> _What to produce_:
Once the line with "The trace in" is found in the data, output it and each following line exactly, up to and including the line with "The fault in", and nothing before or after.
====== Supplied records
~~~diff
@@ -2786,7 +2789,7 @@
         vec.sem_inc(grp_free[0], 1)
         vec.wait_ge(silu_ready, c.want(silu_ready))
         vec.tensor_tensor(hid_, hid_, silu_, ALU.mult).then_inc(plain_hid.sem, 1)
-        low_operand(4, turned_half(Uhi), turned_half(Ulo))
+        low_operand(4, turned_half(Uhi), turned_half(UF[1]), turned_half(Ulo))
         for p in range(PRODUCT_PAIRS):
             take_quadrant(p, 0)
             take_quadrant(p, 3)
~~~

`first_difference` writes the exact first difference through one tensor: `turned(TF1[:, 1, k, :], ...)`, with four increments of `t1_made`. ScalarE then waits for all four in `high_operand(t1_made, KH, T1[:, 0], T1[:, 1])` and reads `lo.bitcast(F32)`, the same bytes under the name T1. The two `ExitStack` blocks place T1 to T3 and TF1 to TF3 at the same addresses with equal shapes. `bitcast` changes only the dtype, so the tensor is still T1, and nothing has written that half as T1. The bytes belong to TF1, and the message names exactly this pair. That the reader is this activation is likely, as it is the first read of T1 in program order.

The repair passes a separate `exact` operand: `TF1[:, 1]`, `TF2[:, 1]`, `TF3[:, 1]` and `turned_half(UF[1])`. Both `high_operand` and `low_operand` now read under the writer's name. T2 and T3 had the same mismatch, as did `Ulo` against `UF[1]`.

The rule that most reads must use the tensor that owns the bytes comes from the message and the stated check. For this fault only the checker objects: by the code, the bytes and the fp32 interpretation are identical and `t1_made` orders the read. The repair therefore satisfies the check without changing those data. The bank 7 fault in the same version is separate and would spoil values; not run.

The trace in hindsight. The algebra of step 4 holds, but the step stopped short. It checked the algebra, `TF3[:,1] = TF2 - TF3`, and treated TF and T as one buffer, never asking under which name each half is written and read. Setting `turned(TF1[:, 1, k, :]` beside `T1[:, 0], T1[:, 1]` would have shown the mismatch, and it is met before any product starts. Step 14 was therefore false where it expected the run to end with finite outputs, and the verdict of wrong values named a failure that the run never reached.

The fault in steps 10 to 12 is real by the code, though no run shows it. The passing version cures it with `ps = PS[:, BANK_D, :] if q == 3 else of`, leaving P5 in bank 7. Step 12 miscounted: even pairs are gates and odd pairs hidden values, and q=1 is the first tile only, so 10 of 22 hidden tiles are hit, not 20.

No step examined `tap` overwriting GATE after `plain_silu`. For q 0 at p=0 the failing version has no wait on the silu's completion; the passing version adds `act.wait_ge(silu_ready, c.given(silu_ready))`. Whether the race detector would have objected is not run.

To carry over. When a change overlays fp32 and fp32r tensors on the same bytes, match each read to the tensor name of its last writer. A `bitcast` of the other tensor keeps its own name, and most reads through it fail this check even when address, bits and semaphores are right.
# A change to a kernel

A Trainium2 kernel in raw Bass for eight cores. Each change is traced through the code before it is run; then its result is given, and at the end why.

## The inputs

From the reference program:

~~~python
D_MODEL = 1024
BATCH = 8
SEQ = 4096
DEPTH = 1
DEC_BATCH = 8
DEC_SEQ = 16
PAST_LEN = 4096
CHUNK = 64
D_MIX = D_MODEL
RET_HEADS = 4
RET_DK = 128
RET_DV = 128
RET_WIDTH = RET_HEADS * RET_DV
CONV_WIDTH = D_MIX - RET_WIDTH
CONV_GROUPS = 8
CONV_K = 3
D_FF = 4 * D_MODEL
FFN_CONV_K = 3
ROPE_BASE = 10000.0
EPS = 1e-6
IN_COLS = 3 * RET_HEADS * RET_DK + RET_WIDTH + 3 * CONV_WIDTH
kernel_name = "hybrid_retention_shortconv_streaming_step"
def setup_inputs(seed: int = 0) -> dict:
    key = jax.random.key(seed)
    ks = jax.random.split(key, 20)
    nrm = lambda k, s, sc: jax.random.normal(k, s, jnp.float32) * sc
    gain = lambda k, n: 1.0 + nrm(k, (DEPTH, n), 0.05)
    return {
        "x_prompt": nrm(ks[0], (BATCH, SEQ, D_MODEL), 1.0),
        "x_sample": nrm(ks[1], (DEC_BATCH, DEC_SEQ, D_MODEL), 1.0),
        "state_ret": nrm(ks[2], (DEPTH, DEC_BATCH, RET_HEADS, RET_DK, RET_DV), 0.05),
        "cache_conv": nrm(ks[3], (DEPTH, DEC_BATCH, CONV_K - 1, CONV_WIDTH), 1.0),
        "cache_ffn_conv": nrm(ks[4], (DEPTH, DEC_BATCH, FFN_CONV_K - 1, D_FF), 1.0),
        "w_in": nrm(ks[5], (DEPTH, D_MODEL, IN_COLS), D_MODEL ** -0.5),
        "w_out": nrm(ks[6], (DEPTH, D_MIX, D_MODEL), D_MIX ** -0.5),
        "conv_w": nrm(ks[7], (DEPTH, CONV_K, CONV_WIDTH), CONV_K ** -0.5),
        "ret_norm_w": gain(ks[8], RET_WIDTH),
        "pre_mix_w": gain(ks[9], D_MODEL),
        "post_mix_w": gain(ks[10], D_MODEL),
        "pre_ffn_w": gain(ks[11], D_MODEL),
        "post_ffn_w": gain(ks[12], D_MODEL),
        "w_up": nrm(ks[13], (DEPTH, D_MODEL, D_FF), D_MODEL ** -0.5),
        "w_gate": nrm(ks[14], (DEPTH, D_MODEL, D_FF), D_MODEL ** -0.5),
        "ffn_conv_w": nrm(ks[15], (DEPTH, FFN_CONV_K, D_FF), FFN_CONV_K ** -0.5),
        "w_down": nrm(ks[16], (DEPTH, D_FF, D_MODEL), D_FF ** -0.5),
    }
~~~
============
> _Answer to the exercise_:
The trace in hindsight. The algebra of step 4 holds, but the step stopped short. It checked the algebra, `TF3[:,1] = TF2 - TF3`, and treated TF and T as one buffer, never asking under which name each half is written and read. Setting `turned(TF1[:, 1, k, :]` beside `T1[:, 0], T1[:, 1]` would have shown the mismatch, and it is met before any product starts. Step 14 was therefore false where it expected the run to end with finite outputs, and the verdict of wrong values named a failure that the run never reached.

The fault in steps 10 to 12 is real by the code, though no run shows it. The passing version cures it with `ps = PS[:, BANK_D, :] if q == 3 else of`, leaving P5 in bank 7. Step 12 miscounted: even pairs are gates and odd pairs hidden values, and q=1 is the first tile only, so 10 of 22 hidden tiles are hit, not 20.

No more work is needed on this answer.